(Collected data entries)
- - - - -
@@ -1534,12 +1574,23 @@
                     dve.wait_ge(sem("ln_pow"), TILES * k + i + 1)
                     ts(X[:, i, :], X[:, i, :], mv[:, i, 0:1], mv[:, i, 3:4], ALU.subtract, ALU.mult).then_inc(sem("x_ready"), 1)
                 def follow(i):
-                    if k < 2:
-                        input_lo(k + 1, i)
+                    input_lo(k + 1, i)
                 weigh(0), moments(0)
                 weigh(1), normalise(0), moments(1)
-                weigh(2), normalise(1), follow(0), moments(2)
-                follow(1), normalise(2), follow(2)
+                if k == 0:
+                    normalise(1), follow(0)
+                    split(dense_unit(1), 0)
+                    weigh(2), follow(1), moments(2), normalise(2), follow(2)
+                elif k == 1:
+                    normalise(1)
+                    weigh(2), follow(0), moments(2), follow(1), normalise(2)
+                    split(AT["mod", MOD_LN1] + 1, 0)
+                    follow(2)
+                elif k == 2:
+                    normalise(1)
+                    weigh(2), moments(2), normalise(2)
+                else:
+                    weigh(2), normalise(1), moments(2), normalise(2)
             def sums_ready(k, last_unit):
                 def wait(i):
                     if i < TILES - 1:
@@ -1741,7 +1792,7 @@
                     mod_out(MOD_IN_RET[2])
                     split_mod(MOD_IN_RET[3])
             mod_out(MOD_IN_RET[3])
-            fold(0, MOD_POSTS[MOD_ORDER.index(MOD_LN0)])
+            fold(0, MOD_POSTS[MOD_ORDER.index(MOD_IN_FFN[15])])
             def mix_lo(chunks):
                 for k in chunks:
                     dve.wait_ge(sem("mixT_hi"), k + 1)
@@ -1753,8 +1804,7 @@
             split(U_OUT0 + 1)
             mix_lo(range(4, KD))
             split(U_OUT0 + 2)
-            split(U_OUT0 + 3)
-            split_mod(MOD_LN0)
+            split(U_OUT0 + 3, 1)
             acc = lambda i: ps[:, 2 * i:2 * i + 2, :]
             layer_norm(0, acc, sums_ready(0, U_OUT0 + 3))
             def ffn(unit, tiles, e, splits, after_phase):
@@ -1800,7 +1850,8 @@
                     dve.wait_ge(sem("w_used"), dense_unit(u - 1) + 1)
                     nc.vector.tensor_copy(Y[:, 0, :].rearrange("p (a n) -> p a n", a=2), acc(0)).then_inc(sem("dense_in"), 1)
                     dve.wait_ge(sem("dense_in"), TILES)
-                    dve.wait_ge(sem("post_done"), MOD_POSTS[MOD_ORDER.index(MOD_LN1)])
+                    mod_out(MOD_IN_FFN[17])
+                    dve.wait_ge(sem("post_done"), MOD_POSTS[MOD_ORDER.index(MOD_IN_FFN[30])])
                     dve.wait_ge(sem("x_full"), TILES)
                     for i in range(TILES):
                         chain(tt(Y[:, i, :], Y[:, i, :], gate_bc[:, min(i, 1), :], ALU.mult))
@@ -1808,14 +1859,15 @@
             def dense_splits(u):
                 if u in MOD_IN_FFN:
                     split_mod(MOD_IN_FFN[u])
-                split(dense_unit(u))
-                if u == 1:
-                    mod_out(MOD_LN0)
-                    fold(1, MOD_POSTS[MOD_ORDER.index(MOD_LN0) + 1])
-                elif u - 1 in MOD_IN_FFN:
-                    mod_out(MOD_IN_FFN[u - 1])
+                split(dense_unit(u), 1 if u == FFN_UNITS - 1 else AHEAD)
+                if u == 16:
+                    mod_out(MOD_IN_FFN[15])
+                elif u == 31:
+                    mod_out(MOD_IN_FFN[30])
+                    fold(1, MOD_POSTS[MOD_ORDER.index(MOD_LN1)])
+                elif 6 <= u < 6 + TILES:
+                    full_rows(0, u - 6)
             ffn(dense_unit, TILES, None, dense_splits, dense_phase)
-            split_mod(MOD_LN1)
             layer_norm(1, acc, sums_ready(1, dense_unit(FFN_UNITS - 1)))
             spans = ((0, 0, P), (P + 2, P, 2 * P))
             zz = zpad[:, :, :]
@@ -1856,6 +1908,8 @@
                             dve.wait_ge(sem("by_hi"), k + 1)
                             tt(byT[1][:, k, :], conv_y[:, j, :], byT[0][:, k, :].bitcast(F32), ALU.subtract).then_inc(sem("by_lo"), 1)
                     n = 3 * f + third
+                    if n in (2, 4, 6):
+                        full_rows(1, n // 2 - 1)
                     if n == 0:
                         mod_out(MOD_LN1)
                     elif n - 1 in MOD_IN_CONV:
- - - - -
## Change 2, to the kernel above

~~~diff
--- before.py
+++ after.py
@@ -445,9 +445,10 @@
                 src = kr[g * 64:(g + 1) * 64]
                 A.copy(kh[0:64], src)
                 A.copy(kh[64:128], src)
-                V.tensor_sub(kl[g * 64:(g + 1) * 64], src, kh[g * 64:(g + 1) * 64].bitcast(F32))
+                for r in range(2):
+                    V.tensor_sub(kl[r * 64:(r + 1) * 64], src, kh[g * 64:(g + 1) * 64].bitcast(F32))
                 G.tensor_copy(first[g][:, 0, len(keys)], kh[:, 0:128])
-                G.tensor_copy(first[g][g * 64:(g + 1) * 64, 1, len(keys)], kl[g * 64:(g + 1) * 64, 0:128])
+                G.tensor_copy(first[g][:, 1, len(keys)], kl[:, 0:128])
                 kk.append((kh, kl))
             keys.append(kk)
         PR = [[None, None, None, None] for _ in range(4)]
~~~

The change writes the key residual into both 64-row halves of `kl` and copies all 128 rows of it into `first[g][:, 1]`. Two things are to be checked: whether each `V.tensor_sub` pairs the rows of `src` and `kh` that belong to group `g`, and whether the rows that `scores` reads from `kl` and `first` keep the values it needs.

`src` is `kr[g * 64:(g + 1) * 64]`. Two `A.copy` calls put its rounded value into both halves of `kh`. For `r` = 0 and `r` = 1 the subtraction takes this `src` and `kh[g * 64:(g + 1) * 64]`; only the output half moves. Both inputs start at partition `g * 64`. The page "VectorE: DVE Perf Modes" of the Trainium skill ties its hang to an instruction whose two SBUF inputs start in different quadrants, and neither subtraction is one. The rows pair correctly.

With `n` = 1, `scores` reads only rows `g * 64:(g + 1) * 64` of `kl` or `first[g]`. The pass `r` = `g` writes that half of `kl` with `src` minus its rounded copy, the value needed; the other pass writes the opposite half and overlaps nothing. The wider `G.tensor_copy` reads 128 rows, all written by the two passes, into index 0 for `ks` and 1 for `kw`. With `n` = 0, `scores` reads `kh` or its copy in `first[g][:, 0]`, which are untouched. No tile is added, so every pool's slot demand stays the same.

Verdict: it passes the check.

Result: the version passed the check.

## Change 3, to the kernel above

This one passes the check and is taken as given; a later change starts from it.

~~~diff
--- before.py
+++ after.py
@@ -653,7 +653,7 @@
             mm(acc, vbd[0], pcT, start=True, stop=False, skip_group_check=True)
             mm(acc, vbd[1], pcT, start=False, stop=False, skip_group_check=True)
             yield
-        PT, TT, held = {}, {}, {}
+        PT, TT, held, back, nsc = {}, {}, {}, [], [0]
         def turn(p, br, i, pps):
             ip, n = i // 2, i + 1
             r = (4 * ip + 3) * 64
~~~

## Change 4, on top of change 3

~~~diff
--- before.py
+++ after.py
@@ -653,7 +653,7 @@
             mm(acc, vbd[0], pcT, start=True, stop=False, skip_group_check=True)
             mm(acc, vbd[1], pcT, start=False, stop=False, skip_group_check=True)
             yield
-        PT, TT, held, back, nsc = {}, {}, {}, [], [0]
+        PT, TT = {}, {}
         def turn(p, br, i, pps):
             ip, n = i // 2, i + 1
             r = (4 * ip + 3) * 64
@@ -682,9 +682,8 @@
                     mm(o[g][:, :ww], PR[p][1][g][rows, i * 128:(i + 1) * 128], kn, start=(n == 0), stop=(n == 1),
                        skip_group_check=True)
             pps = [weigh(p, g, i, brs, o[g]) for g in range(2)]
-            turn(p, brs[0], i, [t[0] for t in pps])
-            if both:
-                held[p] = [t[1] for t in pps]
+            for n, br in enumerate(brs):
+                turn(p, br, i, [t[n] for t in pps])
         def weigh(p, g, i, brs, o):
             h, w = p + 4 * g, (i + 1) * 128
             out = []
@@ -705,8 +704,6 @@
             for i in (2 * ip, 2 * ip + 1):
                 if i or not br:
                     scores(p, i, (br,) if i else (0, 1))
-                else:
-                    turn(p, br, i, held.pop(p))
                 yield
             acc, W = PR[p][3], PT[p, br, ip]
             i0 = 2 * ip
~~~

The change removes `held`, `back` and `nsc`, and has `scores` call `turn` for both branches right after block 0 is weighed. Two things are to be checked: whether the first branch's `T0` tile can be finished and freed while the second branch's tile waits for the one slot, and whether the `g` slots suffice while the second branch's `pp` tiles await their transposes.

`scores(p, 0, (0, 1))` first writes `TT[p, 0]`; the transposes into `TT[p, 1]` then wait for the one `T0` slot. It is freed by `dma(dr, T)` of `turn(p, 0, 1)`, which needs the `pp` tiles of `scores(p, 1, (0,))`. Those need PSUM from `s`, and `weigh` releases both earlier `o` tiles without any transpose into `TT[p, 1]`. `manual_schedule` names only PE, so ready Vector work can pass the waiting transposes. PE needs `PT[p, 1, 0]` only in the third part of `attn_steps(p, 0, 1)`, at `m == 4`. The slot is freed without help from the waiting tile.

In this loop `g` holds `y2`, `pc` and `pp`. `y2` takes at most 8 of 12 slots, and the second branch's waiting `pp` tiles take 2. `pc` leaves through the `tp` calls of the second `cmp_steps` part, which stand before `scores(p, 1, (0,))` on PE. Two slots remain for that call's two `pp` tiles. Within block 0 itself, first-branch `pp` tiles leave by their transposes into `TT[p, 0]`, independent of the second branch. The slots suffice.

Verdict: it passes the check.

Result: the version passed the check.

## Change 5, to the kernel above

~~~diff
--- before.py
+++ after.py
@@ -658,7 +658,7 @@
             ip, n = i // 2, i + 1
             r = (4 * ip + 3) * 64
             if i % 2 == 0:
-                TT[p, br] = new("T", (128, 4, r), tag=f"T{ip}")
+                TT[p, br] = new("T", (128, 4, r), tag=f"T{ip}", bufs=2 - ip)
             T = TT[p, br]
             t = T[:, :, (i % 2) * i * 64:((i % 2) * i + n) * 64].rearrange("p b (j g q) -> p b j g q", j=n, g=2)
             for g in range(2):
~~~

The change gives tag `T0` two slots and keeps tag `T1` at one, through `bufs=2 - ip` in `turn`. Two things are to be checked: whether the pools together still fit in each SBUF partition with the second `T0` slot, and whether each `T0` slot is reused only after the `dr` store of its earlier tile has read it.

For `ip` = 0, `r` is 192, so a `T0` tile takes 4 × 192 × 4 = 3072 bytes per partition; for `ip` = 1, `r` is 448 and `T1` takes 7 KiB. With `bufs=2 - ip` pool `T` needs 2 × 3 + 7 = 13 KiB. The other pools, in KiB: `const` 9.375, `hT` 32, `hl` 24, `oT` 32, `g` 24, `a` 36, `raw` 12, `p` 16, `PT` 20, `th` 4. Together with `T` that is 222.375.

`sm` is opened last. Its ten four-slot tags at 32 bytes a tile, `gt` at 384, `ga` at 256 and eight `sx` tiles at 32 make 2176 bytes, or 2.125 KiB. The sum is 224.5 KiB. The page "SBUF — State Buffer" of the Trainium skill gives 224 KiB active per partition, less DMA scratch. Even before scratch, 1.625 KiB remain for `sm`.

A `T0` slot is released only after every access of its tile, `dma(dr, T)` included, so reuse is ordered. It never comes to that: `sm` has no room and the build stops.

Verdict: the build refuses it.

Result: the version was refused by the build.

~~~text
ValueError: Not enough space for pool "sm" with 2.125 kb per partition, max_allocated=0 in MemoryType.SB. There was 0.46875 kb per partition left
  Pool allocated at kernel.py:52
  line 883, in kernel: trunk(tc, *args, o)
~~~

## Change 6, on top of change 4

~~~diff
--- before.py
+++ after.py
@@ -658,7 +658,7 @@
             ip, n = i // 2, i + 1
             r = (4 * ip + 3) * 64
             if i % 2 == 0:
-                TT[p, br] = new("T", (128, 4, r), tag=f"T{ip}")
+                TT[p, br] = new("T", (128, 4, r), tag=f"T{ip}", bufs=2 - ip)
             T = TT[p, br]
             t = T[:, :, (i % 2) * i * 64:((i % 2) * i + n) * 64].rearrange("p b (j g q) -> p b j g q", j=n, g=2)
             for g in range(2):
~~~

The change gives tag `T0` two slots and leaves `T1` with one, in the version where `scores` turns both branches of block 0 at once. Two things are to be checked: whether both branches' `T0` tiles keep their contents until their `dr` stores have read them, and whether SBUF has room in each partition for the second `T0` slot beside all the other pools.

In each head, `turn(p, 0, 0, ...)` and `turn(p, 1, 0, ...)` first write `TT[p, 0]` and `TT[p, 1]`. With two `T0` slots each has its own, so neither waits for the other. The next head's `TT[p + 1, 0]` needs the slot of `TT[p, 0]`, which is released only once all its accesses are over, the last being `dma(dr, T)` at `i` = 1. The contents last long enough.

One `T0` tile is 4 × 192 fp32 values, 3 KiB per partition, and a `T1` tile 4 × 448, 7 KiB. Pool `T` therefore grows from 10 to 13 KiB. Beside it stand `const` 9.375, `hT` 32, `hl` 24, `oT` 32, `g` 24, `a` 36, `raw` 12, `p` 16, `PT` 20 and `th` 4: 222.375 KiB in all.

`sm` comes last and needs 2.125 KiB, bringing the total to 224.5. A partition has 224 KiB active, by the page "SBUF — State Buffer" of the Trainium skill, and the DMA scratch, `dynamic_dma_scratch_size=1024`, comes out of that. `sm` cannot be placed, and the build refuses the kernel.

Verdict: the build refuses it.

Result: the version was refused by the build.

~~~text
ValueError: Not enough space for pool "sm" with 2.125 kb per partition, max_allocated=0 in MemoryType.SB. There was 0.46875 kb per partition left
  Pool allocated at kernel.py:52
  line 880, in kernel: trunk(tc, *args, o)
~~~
- - - - -
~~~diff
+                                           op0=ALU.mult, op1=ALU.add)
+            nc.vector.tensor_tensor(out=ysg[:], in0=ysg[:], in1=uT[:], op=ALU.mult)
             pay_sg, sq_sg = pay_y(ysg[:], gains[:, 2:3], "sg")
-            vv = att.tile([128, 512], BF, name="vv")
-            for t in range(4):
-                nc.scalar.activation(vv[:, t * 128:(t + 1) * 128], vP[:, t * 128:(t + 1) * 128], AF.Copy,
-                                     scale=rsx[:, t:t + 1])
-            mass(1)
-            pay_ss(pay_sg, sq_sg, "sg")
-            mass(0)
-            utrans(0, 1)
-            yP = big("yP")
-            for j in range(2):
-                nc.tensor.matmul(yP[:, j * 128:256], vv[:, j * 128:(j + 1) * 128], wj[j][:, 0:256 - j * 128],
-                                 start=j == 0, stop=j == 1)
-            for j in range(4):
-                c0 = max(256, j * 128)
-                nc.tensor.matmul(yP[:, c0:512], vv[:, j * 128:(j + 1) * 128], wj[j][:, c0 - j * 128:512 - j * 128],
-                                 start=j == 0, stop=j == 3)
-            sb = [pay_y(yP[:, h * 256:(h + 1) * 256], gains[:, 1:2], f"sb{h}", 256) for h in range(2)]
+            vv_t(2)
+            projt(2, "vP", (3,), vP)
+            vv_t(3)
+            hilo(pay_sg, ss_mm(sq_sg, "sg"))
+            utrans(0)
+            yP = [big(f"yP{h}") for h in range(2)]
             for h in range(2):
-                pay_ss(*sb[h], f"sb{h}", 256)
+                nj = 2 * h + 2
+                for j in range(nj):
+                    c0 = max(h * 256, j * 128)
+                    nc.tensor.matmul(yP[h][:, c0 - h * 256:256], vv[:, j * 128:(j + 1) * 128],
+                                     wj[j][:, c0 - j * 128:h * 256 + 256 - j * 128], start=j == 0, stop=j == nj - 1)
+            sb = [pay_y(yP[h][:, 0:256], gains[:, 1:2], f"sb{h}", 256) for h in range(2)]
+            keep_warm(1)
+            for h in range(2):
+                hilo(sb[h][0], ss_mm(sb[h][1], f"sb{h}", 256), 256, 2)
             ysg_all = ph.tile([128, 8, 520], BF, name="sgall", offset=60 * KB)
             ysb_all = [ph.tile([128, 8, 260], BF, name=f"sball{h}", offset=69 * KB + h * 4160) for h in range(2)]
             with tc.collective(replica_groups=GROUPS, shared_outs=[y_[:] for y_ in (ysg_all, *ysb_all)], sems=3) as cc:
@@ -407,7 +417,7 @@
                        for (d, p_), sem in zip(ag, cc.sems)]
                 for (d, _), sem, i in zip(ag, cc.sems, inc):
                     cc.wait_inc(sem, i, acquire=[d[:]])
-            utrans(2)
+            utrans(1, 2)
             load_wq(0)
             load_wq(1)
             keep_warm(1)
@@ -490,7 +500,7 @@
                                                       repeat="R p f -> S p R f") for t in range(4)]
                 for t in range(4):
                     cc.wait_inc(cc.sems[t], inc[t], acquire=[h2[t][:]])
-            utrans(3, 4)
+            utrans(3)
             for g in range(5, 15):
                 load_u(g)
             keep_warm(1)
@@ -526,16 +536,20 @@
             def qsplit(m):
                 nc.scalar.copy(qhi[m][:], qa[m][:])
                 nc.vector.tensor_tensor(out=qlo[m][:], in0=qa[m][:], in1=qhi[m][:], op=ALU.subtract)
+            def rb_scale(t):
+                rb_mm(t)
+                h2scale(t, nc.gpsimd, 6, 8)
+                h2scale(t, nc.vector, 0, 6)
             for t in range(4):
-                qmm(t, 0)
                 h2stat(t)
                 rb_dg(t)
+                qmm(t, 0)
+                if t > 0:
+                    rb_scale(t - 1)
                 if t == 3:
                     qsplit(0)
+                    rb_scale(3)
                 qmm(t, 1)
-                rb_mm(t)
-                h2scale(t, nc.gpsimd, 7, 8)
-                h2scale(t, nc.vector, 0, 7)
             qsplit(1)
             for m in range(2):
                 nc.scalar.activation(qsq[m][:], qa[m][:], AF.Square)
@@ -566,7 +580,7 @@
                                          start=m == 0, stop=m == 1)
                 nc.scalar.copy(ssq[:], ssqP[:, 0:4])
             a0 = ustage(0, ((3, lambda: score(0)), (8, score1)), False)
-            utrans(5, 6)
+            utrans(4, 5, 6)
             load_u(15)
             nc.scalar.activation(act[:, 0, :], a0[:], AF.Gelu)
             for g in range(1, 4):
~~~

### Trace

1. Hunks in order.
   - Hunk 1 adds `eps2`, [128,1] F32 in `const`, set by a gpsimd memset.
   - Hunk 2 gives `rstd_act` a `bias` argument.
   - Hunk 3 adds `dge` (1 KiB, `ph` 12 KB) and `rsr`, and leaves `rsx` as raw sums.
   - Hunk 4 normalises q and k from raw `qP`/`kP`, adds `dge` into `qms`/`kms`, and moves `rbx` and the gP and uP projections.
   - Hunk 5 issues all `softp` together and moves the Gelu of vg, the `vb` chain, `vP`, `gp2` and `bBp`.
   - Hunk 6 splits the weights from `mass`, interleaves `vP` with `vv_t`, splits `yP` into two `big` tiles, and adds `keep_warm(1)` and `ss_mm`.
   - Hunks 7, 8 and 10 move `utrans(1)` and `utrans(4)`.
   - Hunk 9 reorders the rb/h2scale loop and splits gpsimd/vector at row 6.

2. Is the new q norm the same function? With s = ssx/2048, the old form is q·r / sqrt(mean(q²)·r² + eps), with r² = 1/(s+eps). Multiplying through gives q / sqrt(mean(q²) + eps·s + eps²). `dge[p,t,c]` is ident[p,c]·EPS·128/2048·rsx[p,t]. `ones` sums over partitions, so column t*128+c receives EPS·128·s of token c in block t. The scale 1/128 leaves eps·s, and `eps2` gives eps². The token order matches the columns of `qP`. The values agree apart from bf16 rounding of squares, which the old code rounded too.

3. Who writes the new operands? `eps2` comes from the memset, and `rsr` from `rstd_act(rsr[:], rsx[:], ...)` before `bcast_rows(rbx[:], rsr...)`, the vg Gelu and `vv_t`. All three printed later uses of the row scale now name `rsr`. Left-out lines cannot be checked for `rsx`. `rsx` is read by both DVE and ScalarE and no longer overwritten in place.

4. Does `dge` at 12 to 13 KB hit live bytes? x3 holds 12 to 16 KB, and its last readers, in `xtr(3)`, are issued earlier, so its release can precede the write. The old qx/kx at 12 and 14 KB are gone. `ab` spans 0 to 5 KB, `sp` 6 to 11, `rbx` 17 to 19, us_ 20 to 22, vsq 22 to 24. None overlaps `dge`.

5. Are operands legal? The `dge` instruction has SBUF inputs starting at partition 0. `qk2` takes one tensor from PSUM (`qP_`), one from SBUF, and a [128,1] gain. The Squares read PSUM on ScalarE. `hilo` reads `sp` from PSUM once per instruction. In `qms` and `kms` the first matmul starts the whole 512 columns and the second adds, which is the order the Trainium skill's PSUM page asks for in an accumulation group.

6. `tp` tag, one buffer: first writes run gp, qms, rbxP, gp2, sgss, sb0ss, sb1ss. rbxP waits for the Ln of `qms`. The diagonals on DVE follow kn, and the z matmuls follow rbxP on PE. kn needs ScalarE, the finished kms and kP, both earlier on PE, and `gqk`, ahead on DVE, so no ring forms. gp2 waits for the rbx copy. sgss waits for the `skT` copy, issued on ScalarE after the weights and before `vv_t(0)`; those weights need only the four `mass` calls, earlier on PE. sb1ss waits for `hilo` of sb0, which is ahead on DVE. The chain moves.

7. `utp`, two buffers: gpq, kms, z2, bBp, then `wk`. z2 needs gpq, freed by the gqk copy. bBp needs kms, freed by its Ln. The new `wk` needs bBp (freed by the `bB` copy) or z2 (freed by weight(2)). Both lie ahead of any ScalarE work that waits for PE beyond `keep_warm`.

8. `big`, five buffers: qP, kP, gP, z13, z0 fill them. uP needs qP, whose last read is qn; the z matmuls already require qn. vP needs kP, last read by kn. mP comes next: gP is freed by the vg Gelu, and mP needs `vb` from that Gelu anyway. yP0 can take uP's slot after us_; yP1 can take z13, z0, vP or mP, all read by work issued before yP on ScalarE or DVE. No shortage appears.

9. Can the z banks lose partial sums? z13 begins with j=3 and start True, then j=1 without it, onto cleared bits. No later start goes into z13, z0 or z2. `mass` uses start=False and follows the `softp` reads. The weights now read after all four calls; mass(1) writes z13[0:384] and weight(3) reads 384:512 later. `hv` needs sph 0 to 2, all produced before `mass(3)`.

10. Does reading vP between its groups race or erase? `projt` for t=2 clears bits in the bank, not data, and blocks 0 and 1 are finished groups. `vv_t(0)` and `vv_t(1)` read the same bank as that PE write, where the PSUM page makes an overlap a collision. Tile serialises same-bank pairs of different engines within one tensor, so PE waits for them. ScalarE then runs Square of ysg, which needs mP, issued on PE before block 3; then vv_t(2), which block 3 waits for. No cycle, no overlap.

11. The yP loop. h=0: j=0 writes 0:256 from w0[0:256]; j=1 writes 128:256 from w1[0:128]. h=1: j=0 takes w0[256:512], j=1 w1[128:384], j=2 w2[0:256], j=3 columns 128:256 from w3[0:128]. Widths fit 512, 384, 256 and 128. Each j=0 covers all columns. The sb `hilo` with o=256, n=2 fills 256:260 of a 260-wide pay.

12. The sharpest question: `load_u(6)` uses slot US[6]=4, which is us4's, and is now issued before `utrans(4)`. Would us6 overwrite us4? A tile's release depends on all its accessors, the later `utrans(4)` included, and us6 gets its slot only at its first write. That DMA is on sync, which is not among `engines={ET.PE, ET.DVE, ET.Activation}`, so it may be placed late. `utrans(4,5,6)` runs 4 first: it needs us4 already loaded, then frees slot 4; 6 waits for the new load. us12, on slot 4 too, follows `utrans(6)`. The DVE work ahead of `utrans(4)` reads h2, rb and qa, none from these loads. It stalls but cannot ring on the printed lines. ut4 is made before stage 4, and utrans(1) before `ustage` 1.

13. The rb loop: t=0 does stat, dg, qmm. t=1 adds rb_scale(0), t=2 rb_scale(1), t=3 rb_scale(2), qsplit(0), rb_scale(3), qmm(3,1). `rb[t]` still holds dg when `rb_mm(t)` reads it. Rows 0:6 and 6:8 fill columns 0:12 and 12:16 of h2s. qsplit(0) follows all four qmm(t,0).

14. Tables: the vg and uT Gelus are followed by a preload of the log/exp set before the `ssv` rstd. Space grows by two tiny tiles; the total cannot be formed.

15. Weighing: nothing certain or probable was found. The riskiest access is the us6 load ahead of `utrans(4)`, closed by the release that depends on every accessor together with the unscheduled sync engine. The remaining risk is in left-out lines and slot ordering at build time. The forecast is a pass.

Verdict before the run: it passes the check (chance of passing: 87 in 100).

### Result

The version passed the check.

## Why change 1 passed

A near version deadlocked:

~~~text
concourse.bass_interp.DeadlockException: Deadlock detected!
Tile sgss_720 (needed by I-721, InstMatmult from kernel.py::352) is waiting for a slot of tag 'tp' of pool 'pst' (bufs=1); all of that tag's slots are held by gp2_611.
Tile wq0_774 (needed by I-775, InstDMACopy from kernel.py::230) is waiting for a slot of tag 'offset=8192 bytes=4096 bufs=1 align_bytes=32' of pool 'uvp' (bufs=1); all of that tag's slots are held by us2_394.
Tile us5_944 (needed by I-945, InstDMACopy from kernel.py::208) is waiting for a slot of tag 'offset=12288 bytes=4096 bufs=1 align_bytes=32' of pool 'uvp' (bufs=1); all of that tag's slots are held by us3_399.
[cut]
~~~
- - - - -
* _Work required_: Of the entries above, how many lines hold the word "softp"? Give back only that number.

* _Solution for this exercise_: 2